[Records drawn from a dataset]
------------------------

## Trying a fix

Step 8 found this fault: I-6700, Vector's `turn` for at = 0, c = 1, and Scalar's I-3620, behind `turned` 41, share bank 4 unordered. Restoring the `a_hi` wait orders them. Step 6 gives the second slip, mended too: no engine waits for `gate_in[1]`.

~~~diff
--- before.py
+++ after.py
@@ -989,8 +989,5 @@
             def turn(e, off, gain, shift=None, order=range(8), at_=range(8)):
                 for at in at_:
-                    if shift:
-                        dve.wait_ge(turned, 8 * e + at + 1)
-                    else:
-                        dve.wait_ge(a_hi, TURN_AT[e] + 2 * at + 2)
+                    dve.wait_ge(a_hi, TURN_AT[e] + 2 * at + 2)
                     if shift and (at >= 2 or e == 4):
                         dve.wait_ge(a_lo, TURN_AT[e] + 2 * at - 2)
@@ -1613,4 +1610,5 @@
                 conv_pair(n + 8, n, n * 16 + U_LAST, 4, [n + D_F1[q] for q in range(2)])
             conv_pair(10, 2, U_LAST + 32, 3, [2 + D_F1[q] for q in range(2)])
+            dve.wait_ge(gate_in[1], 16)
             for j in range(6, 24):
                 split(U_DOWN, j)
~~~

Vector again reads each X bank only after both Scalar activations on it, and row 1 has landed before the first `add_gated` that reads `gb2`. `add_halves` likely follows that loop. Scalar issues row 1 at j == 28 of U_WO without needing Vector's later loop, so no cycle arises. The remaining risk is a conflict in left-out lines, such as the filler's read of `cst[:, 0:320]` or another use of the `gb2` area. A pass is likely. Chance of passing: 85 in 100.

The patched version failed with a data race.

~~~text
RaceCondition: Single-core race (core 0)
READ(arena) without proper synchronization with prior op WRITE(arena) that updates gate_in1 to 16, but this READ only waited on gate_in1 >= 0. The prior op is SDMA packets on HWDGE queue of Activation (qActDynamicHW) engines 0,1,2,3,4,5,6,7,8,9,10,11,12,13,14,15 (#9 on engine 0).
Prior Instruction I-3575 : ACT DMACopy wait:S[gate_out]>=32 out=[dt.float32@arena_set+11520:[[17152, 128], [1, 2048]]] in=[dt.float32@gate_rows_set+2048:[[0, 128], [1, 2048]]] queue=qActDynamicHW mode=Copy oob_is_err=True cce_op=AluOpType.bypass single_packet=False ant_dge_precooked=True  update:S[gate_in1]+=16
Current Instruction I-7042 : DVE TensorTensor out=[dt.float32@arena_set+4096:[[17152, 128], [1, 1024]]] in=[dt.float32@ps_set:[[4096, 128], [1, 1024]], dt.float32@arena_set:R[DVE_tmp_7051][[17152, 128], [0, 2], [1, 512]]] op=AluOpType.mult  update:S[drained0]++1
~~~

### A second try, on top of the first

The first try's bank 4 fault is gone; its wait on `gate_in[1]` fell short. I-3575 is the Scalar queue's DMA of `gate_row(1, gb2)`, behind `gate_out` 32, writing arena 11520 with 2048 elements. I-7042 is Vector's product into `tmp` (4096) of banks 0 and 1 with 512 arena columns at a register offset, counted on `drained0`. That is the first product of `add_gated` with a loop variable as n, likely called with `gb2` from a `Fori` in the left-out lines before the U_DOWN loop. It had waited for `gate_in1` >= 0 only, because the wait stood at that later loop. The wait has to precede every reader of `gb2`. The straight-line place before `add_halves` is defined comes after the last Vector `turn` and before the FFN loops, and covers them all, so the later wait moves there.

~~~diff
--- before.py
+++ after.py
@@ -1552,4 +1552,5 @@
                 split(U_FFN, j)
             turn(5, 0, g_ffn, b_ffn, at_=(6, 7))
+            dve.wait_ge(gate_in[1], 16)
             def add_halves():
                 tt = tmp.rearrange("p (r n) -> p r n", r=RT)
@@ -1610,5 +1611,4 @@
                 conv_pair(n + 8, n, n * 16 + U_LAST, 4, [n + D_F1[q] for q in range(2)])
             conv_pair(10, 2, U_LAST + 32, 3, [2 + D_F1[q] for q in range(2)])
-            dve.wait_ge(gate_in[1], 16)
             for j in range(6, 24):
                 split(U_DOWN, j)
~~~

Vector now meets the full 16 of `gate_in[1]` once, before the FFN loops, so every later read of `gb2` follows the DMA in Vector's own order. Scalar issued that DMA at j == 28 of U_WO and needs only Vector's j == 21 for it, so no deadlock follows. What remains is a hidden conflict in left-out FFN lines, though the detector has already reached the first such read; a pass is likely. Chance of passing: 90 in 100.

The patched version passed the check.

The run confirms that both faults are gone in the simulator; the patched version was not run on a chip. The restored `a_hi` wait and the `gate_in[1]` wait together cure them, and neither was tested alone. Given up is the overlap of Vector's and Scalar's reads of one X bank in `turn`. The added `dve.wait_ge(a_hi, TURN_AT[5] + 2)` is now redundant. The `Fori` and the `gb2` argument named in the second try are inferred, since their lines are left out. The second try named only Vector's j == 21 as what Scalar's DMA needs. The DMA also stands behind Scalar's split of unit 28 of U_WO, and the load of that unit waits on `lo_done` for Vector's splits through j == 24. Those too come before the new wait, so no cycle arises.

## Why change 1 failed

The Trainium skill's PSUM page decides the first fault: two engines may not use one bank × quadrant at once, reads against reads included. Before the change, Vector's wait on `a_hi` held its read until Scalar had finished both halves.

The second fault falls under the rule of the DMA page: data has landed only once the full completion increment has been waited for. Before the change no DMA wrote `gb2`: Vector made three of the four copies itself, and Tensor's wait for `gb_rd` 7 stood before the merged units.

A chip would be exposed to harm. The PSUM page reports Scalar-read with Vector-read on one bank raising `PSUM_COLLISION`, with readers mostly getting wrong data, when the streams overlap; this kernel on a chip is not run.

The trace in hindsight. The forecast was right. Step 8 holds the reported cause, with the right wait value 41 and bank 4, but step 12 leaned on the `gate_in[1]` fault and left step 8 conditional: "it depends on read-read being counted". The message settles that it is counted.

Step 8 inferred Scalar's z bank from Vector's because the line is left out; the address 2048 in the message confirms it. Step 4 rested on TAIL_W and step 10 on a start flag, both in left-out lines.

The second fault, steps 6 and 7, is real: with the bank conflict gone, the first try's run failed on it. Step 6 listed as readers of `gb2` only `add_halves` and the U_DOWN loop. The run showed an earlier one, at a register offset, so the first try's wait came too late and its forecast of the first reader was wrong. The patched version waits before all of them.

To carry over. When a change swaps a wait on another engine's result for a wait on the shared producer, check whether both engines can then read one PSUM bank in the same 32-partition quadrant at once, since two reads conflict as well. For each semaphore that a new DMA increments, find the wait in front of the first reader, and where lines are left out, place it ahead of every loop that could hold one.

------------------------

Give the data again. Keep every line identical.

| EXERCISE RESPONSE |
## Trying a fix

Step 8 found this fault: I-6700, Vector's `turn` for at = 0, c = 1, and Scalar's I-3620, behind `turned` 41, share bank 4 unordered. Restoring the `a_hi` wait orders them. Step 6 gives the second slip, mended too: no engine waits for `gate_in[1]`.

~~~diff
--- before.py
+++ after.py
@@ -989,8 +989,5 @@
             def turn(e, off, gain, shift=None, order=range(8), at_=range(8)):
                 for at in at_:
-                    if shift:
-                        dve.wait_ge(turned, 8 * e + at + 1)
-                    else:
-                        dve.wait_ge(a_hi, TURN_AT[e] + 2 * at + 2)
+                    dve.wait_ge(a_hi, TURN_AT[e] + 2 * at + 2)
                     if shift and (at >= 2 or e == 4):
                         dve.wait_ge(a_lo, TURN_AT[e] + 2 * at - 2)
@@ -1613,4 +1610,5 @@
                 conv_pair(n + 8, n, n * 16 + U_LAST, 4, [n + D_F1[q] for q in range(2)])
             conv_pair(10, 2, U_LAST + 32, 3, [2 + D_F1[q] for q in range(2)])
+            dve.wait_ge(gate_in[1], 16)
             for j in range(6, 24):
                 split(U_DOWN, j)
~~~

Vector again reads each X bank only after both Scalar activations on it, and row 1 has landed before the first `add_gated` that reads `gb2`. `add_halves` likely follows that loop. Scalar issues row 1 at j == 28 of U_WO without needing Vector's later loop, so no cycle arises. The remaining risk is a conflict in left-out lines, such as the filler's read of `cst[:, 0:320]` or another use of the `gb2` area. A pass is likely. Chance of passing: 85 in 100.

The patched version failed with a data race.

~~~text
RaceCondition: Single-core race (core 0)
READ(arena) without proper synchronization with prior op WRITE(arena) that updates gate_in1 to 16, but this READ only waited on gate_in1 >= 0. The prior op is SDMA packets on HWDGE queue of Activation (qActDynamicHW) engines 0,1,2,3,4,5,6,7,8,9,10,11,12,13,14,15 (#9 on engine 0).
Prior Instruction I-3575 : ACT DMACopy wait:S[gate_out]>=32 out=[dt.float32@arena_set+11520:[[17152, 128], [1, 2048]]] in=[dt.float32@gate_rows_set+2048:[[0, 128], [1, 2048]]] queue=qActDynamicHW mode=Copy oob_is_err=True cce_op=AluOpType.bypass single_packet=False ant_dge_precooked=True  update:S[gate_in1]+=16
Current Instruction I-7042 : DVE TensorTensor out=[dt.float32@arena_set+4096:[[17152, 128], [1, 1024]]] in=[dt.float32@ps_set:[[4096, 128], [1, 1024]], dt.float32@arena_set:R[DVE_tmp_7051][[17152, 128], [0, 2], [1, 512]]] op=AluOpType.mult  update:S[drained0]++1
~~~

### A second try, on top of the first

The first try's bank 4 fault is gone; its wait on `gate_in[1]` fell short. I-3575 is the Scalar queue's DMA of `gate_row(1, gb2)`, behind `gate_out` 32, writing arena 11520 with 2048 elements. I-7042 is Vector's product into `tmp` (4096) of banks 0 and 1 with 512 arena columns at a register offset, counted on `drained0`. That is the first product of `add_gated` with a loop variable as n, likely called with `gb2` from a `Fori` in the left-out lines before the U_DOWN loop. It had waited for `gate_in1` >= 0 only, because the wait stood at that later loop. The wait has to precede every reader of `gb2`. The straight-line place before `add_halves` is defined comes after the last Vector `turn` and before the FFN loops, and covers them all, so the later wait moves there.

~~~diff
--- before.py
+++ after.py
@@ -1552,4 +1552,5 @@
                 split(U_FFN, j)
             turn(5, 0, g_ffn, b_ffn, at_=(6, 7))
+            dve.wait_ge(gate_in[1], 16)
             def add_halves():
                 tt = tmp.rearrange("p (r n) -> p r n", r=RT)
@@ -1610,5 +1611,4 @@
                 conv_pair(n + 8, n, n * 16 + U_LAST, 4, [n + D_F1[q] for q in range(2)])
             conv_pair(10, 2, U_LAST + 32, 3, [2 + D_F1[q] for q in range(2)])
-            dve.wait_ge(gate_in[1], 16)
             for j in range(6, 24):
                 split(U_DOWN, j)
~~~

Vector now meets the full 16 of `gate_in[1]` once, before the FFN loops, so every later read of `gb2` follows the DMA in Vector's own order. Scalar issued that DMA at j == 28 of U_WO and needs only Vector's j == 21 for it, so no deadlock follows. What remains is a hidden conflict in left-out FFN lines, though the detector has already reached the first such read; a pass is likely. Chance of passing: 90 in 100.

The patched version passed the check.

The run confirms that both faults are gone in the simulator; the patched version was not run on a chip. The restored `a_hi` wait and the `gate_in[1]` wait together cure them, and neither was tested alone. Given up is the overlap of Vector's and Scalar's reads of one X bank in `turn`. The added `dve.wait_ge(a_hi, TURN_AT[5] + 2)` is now redundant. The `Fori` and the `gb2` argument named in the second try are inferred, since their lines are left out. The second try named only Vector's j == 21 as what Scalar's DMA needs. The DMA also stands behind Scalar's split of unit 28 of U_WO, and the load of that unit waits on `lo_done` for Vector's splits through j == 24. Those too come before the new wait, so no cycle arises.

## Why change 1 failed

The Trainium skill's PSUM page decides the first fault: two engines may not use one bank × quadrant at once, reads against reads included. Before the change, Vector's wait on `a_hi` held its read until Scalar had finished both halves.

The second fault falls under the rule of the DMA page: data has landed only once the full completion increment has been waited for. Before the change no DMA wrote `gb2`: Vector made three of the four copies itself, and Tensor's wait for `gb_rd` 7 stood before the merged units.

A chip would be exposed to harm. The PSUM page reports Scalar-read with Vector-read on one bank raising `PSUM_COLLISION`, with readers mostly getting wrong data, when the streams overlap; this kernel on a chip is not run.

The trace in hindsight. The forecast was right. Step 8 holds the reported cause, with the right wait value 41 and bank 4, but step 12 leaned on the `gate_in[1]` fault and left step 8 conditional: "it depends on read-read being counted". The message settles that it is counted.

Step 8 inferred Scalar's z bank from Vector's because the line is left out; the address 2048 in the message confirms it. Step 4 rested on TAIL_W and step 10 on a start flag, both in left-out lines.

The second fault, steps 6 and 7, is real: with the bank conflict gone, the first try's run failed on it. Step 6 listed as readers of `gb2` only `add_halves` and the U_DOWN loop. The run showed an earlier one, at a register offset, so the first try's wait came too late and its forecast of the first reader was wrong. The patched version waits before all of them.

To carry over. When a change swaps a wait on another engine's result for a wait on the shared producer, check whether both engines can then read one PSUM bank in the same 32-partition quadrant at once, since two reads conflict as well. For each semaphore that a new DMA increments, find the wait in front of the first reader, and where lines are left out, place it ahead of every loop that could hold one.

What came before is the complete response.